■ ACTION ITEM
Please state the number of lines in the material below that contain "tail", with no other words.

■ SOURCE RECORDS

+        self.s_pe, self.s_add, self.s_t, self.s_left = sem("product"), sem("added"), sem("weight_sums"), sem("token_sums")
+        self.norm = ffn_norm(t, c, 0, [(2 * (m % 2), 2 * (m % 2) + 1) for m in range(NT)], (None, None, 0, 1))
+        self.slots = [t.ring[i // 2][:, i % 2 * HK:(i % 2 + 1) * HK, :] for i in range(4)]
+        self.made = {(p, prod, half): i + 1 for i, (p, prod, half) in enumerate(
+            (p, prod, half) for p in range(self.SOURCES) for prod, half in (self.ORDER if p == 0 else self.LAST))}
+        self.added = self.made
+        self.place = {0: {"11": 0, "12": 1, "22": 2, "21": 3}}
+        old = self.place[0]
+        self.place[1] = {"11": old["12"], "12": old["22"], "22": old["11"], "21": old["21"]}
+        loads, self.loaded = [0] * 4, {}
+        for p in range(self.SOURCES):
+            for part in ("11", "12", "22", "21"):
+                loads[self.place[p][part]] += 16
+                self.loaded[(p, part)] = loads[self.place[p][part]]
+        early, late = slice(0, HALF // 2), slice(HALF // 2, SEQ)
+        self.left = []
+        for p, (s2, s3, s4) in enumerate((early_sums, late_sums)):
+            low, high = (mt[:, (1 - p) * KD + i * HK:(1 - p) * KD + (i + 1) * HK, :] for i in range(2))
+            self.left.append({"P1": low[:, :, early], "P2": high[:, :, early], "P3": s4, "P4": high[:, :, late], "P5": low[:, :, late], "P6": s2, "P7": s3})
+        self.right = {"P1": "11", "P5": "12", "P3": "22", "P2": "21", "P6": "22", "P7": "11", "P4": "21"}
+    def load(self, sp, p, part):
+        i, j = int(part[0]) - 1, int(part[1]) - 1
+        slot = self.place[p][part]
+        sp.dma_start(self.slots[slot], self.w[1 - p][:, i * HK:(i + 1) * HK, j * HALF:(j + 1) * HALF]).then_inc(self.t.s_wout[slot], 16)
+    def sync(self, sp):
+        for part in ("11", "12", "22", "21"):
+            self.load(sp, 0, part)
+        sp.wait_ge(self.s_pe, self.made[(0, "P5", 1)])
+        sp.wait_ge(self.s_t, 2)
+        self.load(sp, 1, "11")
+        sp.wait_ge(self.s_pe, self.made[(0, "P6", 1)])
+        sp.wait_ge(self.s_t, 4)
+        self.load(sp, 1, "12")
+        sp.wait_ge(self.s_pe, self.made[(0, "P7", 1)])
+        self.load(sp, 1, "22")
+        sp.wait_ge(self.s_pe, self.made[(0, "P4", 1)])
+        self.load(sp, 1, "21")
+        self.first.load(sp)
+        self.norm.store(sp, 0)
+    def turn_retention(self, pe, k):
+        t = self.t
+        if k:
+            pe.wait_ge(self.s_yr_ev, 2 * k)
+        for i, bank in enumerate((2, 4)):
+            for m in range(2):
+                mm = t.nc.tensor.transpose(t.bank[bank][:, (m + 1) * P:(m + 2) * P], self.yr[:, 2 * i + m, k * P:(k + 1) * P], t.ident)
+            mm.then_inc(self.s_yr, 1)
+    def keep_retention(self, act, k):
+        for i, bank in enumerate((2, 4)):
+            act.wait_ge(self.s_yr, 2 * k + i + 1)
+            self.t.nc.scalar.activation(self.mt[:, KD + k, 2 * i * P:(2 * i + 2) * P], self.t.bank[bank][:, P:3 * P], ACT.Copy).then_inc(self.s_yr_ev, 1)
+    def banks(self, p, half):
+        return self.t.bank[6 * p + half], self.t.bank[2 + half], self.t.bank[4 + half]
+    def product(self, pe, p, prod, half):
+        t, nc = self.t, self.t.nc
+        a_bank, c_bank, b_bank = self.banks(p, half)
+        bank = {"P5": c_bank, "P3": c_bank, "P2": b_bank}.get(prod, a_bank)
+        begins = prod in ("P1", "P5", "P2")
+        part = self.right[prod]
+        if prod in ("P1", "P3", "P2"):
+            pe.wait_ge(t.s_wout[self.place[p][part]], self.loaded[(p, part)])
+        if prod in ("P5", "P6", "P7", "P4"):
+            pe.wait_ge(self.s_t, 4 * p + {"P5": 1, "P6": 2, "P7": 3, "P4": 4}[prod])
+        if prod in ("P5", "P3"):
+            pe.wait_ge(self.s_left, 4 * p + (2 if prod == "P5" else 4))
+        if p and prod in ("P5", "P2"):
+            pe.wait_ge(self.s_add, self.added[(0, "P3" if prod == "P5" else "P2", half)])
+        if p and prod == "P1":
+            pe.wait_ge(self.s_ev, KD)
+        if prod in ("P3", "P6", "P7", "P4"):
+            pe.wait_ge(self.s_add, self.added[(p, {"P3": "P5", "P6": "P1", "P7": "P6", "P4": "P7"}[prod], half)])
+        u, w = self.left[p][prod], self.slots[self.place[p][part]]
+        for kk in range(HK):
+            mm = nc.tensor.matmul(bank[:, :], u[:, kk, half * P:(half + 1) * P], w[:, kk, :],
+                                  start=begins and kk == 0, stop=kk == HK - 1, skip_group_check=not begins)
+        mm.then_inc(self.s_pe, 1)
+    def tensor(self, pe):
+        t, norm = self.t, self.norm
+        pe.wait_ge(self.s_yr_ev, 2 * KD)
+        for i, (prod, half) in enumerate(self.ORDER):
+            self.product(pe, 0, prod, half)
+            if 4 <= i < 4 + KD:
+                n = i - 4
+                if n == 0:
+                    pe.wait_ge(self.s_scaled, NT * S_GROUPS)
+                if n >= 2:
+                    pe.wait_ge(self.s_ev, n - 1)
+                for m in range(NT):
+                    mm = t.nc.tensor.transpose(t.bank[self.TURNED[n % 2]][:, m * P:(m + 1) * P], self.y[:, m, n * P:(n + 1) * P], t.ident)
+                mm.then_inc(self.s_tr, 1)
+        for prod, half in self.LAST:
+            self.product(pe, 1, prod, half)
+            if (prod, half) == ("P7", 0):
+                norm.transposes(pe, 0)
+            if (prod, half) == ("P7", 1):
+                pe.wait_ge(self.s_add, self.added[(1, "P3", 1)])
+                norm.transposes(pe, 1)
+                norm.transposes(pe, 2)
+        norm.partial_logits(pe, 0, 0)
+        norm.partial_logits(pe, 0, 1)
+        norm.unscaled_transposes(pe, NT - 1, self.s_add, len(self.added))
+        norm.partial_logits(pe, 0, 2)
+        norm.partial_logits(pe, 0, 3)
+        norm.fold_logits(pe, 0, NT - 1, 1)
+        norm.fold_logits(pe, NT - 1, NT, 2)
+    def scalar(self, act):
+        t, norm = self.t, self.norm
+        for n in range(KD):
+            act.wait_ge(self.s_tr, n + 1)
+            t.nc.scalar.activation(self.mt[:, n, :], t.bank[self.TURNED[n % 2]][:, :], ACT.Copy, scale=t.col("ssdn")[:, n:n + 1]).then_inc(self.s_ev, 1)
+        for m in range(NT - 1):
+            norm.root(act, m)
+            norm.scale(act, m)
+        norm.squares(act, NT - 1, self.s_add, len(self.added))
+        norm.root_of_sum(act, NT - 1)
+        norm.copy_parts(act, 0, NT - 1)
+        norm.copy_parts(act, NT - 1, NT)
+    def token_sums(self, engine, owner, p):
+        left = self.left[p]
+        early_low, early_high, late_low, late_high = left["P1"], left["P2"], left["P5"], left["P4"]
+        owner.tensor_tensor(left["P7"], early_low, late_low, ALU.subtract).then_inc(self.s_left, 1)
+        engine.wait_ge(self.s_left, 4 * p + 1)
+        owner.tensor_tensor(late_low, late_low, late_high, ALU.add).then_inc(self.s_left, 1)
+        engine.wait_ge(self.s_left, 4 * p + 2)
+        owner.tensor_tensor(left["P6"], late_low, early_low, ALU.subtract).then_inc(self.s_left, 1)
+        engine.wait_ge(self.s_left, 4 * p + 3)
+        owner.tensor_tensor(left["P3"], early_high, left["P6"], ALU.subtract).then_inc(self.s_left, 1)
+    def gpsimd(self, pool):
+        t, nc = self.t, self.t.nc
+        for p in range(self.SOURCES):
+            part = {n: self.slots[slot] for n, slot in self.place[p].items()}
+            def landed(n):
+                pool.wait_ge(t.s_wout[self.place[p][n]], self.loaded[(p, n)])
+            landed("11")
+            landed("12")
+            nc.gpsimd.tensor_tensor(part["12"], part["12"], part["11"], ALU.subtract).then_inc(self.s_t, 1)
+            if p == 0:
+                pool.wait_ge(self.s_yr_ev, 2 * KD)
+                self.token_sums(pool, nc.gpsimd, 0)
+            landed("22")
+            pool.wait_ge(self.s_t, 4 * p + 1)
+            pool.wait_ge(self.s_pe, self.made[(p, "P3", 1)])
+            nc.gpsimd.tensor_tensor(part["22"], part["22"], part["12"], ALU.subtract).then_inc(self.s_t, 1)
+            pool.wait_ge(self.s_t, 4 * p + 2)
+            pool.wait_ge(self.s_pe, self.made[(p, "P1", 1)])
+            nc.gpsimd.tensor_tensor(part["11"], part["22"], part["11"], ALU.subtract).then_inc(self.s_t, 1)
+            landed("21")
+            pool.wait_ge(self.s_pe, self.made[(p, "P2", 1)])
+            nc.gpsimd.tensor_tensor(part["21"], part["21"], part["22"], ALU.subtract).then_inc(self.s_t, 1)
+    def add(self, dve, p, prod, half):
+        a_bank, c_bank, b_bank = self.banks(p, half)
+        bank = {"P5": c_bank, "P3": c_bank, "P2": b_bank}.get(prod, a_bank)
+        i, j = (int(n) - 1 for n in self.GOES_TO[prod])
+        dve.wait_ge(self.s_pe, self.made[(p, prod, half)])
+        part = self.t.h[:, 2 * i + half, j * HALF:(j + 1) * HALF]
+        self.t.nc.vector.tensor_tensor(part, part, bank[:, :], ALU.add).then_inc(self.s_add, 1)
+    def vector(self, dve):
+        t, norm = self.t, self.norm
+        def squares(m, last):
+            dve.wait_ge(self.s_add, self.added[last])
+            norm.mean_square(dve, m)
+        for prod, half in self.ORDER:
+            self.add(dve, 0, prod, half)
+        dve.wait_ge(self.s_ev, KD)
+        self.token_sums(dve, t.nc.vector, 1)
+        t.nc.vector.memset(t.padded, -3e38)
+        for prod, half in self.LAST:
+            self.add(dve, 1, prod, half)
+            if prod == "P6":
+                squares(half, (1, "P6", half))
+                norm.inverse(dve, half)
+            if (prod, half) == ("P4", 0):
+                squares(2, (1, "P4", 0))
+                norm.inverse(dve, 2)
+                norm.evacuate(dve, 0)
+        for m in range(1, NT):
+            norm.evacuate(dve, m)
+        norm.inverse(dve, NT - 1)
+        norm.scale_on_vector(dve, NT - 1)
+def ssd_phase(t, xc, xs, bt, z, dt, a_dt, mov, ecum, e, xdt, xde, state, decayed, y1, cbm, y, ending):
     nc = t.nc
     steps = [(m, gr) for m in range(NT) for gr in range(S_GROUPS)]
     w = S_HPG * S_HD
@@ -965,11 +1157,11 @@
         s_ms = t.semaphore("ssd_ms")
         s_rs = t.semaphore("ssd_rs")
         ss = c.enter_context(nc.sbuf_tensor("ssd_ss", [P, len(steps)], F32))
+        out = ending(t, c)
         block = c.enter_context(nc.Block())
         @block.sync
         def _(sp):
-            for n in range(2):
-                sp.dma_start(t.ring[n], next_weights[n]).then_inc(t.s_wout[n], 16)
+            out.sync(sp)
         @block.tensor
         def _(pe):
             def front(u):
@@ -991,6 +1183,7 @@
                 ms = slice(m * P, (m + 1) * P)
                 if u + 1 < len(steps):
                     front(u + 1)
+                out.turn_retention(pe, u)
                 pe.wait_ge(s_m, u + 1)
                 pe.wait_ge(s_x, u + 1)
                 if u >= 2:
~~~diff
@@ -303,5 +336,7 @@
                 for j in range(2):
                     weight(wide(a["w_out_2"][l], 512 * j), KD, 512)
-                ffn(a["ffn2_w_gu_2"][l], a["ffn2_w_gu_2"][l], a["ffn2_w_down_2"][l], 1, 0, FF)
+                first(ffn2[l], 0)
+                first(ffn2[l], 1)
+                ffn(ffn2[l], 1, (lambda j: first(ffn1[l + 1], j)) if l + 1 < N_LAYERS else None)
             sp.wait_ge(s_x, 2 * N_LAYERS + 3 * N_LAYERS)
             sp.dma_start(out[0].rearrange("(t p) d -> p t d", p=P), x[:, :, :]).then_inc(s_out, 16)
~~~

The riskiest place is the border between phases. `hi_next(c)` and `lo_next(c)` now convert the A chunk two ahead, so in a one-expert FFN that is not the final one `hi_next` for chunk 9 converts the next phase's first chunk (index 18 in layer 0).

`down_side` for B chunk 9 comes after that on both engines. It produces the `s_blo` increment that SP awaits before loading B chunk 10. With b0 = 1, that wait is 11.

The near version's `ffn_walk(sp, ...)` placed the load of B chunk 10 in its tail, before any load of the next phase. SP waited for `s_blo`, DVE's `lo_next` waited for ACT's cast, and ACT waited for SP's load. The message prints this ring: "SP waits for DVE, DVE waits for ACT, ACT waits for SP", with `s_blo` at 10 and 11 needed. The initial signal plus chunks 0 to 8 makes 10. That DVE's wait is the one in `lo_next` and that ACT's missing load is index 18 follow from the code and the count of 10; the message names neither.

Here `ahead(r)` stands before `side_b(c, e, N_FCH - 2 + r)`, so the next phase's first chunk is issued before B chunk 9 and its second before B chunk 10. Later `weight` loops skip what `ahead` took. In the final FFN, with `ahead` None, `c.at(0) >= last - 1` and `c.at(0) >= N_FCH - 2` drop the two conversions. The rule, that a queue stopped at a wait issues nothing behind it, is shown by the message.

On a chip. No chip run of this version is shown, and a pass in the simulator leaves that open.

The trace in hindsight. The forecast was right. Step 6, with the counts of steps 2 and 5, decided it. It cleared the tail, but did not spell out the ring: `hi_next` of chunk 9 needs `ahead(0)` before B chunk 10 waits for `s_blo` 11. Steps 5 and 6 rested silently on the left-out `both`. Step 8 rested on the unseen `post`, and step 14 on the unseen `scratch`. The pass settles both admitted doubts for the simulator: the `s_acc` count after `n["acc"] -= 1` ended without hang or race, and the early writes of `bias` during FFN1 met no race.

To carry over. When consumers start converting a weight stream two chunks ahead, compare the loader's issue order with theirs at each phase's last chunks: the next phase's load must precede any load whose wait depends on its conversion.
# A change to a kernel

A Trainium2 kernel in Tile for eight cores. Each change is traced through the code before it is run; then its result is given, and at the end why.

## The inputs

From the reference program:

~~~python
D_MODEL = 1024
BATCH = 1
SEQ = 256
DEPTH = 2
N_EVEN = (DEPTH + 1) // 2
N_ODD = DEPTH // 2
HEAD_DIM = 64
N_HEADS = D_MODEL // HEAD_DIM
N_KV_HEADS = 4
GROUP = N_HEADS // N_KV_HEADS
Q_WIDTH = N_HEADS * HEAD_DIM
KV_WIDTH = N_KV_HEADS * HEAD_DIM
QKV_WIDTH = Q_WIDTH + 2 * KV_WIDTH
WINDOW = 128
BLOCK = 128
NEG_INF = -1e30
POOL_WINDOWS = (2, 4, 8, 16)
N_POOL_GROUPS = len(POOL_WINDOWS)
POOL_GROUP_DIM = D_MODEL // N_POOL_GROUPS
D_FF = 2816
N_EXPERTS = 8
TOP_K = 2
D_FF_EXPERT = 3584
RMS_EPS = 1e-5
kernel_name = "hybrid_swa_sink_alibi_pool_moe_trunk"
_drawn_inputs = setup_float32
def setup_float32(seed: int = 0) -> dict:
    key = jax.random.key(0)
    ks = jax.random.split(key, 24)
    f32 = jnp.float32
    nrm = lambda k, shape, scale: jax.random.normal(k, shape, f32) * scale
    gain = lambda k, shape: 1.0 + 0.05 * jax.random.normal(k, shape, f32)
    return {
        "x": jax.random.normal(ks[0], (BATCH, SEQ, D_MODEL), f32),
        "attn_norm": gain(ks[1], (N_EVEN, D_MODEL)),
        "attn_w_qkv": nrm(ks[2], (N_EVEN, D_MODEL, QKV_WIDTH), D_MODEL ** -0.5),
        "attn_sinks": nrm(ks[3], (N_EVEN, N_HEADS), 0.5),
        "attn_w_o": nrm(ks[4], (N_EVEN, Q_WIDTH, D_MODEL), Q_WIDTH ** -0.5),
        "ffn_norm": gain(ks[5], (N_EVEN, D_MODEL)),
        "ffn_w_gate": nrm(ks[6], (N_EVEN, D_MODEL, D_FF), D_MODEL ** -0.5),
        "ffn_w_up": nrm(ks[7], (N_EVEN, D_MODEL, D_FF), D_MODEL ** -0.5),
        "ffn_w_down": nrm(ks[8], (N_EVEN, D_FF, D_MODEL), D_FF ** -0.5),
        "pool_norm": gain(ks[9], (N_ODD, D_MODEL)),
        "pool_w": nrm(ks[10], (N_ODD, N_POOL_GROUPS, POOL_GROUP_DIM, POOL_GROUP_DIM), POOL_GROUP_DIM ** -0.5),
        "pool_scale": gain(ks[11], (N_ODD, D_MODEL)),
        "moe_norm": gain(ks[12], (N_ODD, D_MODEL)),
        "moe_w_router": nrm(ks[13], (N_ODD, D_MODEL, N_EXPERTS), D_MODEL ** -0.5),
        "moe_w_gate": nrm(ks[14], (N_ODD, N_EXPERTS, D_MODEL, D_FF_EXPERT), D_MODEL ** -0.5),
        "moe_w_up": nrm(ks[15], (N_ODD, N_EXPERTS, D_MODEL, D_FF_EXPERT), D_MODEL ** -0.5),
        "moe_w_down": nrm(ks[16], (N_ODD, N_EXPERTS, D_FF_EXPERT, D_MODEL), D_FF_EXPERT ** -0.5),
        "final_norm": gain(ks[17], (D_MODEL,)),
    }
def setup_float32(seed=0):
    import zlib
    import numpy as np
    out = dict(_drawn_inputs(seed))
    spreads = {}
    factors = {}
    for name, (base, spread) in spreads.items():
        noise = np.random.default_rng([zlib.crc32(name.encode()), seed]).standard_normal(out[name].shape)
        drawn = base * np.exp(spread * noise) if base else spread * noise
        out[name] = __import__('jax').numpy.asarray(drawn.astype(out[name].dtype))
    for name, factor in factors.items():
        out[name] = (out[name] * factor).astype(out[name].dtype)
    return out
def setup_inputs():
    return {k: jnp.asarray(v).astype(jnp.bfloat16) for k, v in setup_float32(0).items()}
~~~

■ EXERCISE SOLUTION
2